▸ WHAT YOU ARE ASKED TO DO
Print the data below exactly, but only the lines from the one containing "No overlap here." down to the one containing "128–255 (3, 4).", inclusive.

# # # # #

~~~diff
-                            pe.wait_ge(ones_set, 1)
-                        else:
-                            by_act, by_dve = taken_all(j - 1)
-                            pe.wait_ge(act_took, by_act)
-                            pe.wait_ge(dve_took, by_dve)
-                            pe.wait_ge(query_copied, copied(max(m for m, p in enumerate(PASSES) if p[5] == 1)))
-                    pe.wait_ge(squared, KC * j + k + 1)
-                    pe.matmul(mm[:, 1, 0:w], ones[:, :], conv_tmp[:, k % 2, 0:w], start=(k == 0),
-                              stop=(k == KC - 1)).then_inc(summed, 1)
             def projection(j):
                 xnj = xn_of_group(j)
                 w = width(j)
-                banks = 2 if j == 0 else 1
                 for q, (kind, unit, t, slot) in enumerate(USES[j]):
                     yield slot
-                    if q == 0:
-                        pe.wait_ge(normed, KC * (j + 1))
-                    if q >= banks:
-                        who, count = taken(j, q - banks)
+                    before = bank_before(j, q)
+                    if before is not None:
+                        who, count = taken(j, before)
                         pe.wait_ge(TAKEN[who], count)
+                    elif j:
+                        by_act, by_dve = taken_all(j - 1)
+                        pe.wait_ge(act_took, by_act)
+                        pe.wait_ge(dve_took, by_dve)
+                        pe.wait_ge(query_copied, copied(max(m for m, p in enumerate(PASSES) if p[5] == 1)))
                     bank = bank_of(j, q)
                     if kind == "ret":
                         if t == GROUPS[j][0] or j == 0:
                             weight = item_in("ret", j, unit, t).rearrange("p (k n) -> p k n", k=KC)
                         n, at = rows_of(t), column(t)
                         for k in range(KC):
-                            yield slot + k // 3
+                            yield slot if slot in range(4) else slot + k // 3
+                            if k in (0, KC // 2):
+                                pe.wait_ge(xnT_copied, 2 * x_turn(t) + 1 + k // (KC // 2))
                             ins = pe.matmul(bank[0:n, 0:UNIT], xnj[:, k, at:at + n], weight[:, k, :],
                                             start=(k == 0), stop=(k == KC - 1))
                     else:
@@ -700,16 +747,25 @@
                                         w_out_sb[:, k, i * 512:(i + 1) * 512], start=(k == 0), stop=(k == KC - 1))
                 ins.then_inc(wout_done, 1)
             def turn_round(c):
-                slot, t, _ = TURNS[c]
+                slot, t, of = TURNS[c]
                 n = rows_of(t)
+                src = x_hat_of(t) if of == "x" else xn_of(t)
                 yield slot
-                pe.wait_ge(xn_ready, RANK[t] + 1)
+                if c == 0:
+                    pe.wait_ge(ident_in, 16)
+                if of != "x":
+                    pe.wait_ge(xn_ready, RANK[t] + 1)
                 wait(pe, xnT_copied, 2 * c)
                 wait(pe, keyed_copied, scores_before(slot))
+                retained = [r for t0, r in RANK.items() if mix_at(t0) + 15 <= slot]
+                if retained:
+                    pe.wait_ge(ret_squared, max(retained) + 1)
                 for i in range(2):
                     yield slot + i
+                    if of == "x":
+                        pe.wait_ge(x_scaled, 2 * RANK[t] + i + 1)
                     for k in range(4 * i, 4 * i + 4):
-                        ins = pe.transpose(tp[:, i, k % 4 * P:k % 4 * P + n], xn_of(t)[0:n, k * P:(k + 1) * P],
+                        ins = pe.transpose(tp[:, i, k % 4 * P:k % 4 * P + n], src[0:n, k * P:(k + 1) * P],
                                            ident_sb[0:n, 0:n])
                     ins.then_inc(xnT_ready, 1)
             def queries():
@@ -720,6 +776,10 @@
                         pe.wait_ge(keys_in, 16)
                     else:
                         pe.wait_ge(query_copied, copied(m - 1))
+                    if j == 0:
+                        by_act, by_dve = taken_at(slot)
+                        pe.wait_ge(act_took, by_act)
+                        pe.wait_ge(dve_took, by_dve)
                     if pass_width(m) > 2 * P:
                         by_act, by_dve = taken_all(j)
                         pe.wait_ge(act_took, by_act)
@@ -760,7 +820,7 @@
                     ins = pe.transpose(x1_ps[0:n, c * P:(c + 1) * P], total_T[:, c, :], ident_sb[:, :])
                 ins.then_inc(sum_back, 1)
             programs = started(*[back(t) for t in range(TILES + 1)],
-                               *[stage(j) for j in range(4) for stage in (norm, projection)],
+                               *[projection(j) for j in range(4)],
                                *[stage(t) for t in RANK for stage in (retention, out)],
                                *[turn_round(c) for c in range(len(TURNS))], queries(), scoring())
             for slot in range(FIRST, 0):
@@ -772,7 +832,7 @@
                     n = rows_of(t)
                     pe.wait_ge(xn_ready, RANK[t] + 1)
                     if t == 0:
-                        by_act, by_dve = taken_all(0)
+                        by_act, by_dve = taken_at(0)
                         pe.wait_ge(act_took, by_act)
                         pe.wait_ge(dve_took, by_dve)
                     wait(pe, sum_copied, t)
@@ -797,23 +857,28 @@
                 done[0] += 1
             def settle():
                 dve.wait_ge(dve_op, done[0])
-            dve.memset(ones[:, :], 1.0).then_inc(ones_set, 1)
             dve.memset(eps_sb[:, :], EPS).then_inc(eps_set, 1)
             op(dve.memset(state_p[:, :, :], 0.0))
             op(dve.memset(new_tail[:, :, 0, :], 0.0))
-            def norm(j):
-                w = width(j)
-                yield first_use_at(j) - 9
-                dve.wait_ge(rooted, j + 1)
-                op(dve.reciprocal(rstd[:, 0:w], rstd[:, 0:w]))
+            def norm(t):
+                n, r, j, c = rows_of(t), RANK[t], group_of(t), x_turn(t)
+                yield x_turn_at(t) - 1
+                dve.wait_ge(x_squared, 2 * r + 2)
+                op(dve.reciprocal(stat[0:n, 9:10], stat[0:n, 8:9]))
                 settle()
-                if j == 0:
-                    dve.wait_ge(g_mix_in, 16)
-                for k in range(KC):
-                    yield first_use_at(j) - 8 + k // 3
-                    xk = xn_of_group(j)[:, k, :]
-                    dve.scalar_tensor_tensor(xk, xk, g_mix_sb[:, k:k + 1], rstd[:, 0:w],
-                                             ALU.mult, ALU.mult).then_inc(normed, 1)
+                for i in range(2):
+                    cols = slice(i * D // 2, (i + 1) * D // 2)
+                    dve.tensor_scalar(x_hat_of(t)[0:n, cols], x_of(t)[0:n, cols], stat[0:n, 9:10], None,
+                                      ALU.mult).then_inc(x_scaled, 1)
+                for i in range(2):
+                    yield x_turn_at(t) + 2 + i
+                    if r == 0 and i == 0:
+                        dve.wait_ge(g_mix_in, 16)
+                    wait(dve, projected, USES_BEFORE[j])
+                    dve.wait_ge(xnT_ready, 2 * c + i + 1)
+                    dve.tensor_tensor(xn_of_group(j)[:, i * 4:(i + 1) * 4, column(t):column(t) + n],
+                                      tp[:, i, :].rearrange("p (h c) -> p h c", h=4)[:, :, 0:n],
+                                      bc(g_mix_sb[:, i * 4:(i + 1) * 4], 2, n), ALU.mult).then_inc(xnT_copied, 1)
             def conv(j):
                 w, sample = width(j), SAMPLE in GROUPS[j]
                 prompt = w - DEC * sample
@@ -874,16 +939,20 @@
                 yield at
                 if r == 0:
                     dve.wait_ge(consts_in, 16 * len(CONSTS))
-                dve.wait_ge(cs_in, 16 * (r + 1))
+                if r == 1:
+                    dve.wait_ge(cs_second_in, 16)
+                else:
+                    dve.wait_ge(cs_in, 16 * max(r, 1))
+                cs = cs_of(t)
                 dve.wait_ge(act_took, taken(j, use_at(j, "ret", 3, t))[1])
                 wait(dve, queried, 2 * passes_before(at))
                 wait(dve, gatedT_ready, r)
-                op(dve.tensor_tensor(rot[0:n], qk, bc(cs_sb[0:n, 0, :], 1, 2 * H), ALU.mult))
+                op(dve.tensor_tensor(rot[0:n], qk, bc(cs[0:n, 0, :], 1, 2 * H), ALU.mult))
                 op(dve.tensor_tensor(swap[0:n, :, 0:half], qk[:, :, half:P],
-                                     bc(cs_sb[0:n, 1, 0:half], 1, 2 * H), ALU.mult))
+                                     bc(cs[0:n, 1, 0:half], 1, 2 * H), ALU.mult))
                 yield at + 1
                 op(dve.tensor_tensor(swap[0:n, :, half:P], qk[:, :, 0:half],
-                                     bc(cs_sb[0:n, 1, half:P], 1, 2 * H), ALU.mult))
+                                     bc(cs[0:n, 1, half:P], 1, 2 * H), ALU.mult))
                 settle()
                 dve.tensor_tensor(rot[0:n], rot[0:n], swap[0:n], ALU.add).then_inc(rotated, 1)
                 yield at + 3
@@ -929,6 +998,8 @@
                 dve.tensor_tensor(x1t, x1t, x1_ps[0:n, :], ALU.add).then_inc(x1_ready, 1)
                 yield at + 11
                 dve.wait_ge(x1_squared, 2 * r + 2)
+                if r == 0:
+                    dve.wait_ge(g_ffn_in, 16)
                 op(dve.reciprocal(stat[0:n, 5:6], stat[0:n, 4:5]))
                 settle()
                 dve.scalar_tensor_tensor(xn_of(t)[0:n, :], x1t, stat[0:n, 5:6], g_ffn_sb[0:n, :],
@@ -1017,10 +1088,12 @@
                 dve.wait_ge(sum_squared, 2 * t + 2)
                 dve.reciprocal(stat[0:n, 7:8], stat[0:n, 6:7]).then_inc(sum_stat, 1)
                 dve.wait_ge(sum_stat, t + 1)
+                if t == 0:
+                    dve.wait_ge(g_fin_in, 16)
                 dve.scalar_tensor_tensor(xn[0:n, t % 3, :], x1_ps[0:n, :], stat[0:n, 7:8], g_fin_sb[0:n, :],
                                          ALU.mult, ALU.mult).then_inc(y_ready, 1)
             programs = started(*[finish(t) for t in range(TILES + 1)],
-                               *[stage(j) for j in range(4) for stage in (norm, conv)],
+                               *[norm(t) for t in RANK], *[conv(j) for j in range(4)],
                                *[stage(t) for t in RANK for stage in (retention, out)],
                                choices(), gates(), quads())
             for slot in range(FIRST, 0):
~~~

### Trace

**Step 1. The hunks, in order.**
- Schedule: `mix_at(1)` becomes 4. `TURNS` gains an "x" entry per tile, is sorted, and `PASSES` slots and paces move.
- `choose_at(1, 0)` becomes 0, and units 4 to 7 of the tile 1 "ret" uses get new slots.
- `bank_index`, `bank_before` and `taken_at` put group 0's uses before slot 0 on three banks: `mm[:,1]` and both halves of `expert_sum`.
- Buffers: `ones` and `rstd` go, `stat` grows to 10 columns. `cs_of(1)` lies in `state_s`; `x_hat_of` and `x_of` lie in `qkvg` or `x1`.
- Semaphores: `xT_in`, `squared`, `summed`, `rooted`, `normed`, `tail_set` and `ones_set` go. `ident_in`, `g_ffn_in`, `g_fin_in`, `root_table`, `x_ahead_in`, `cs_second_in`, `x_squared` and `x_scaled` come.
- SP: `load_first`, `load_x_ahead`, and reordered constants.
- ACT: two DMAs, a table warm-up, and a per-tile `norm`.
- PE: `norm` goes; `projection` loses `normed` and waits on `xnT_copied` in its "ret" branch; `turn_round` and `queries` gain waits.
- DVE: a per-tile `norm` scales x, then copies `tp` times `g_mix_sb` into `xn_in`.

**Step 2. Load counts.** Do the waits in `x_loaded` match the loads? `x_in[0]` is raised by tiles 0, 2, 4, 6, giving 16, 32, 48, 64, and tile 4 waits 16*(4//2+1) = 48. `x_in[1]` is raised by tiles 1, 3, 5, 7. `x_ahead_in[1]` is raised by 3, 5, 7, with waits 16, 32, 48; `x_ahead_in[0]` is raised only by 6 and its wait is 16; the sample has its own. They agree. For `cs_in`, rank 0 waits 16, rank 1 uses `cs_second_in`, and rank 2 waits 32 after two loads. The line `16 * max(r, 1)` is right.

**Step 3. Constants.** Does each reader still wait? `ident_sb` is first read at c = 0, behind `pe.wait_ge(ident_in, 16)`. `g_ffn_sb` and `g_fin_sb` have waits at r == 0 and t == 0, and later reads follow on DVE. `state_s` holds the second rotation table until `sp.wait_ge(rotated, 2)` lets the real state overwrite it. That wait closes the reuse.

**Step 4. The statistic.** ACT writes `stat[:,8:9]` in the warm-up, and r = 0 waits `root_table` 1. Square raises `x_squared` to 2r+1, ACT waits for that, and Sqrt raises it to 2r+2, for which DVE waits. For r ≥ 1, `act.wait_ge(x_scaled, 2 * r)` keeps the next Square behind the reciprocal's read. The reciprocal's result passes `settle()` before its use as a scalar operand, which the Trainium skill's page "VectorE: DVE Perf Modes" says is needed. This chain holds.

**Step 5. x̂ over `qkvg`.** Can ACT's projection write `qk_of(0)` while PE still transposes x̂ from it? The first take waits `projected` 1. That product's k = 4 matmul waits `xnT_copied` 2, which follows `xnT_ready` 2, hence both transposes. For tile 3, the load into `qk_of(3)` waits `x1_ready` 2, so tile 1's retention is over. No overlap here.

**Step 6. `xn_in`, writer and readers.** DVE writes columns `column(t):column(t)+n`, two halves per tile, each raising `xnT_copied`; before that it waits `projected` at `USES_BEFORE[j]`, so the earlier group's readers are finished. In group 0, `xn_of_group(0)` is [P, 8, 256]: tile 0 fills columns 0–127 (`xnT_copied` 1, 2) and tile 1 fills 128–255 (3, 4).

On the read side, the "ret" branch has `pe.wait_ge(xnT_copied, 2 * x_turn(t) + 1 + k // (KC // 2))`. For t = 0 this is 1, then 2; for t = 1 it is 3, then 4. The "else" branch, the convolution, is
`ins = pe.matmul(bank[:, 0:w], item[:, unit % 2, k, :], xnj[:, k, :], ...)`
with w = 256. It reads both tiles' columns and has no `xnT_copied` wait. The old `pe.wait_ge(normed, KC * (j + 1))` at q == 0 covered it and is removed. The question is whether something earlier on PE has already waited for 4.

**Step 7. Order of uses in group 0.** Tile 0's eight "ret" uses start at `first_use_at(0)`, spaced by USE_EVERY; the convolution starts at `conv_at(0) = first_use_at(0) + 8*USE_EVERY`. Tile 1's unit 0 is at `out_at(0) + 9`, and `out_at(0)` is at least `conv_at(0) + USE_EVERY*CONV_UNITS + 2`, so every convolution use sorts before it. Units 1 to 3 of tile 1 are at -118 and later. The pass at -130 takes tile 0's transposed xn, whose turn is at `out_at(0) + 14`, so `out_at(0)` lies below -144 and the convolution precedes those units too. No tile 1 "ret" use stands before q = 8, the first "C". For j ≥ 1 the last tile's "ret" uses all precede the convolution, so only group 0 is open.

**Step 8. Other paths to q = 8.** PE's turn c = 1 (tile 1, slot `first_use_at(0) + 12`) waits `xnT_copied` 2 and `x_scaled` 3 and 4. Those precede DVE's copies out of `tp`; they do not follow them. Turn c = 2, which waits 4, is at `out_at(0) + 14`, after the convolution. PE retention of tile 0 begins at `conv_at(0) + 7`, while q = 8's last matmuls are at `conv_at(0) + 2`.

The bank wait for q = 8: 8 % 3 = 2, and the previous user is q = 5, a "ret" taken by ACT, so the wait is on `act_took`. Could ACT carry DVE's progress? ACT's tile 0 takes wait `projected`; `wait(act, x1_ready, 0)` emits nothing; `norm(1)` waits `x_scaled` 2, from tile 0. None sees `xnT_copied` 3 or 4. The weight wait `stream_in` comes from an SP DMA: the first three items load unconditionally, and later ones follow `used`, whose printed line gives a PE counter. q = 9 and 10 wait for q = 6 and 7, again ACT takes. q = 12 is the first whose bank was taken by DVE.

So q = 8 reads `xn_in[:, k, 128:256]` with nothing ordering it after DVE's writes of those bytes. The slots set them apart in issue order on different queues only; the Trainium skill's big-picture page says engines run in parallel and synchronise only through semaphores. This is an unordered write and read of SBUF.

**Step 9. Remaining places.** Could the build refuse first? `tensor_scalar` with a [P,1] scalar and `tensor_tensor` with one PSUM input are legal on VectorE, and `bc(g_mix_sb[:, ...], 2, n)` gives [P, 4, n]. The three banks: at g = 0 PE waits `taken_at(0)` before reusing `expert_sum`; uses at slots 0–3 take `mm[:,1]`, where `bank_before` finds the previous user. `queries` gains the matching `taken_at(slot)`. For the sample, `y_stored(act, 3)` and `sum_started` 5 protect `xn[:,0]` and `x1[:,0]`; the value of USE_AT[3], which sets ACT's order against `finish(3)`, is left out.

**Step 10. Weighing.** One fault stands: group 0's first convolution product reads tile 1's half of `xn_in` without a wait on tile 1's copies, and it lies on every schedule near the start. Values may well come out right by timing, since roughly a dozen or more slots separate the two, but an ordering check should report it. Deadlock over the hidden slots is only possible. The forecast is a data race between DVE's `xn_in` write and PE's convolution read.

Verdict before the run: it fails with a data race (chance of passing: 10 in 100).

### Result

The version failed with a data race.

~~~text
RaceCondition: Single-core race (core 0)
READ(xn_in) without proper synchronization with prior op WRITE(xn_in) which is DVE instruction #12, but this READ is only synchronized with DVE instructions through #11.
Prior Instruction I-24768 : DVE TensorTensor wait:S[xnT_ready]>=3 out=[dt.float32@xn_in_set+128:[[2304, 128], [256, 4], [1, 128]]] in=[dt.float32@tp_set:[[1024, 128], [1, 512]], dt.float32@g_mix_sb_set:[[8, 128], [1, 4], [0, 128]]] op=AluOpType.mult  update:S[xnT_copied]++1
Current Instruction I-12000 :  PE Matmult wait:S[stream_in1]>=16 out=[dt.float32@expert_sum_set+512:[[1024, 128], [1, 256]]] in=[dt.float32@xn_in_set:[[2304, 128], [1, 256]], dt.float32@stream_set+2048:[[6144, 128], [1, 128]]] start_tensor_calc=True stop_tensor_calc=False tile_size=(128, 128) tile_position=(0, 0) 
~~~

# # # # #

▸ RESULT OF THE TASK
**Step 5. x̂ over `qkvg`.** Can ACT's projection write `qk_of(0)` while PE still transposes x̂ from it? The first take waits `projected` 1. That product's k = 4 matmul waits `xnT_copied` 2, which follows `xnT_ready` 2, hence both transposes. For tile 3, the load into `qk_of(3)` waits `x1_ready` 2, so tile 1's retention is over. No overlap here.

**Step 6. `xn_in`, writer and readers.** DVE writes columns `column(t):column(t)+n`, two halves per tile, each raising `xnT_copied`; before that it waits `projected` at `USES_BEFORE[j]`, so the earlier group's readers are finished. In group 0, `xn_of_group(0)` is [P, 8, 256]: tile 0 fills columns 0–127 (`xnT_copied` 1, 2) and tile 1 fills 128–255 (3, 4).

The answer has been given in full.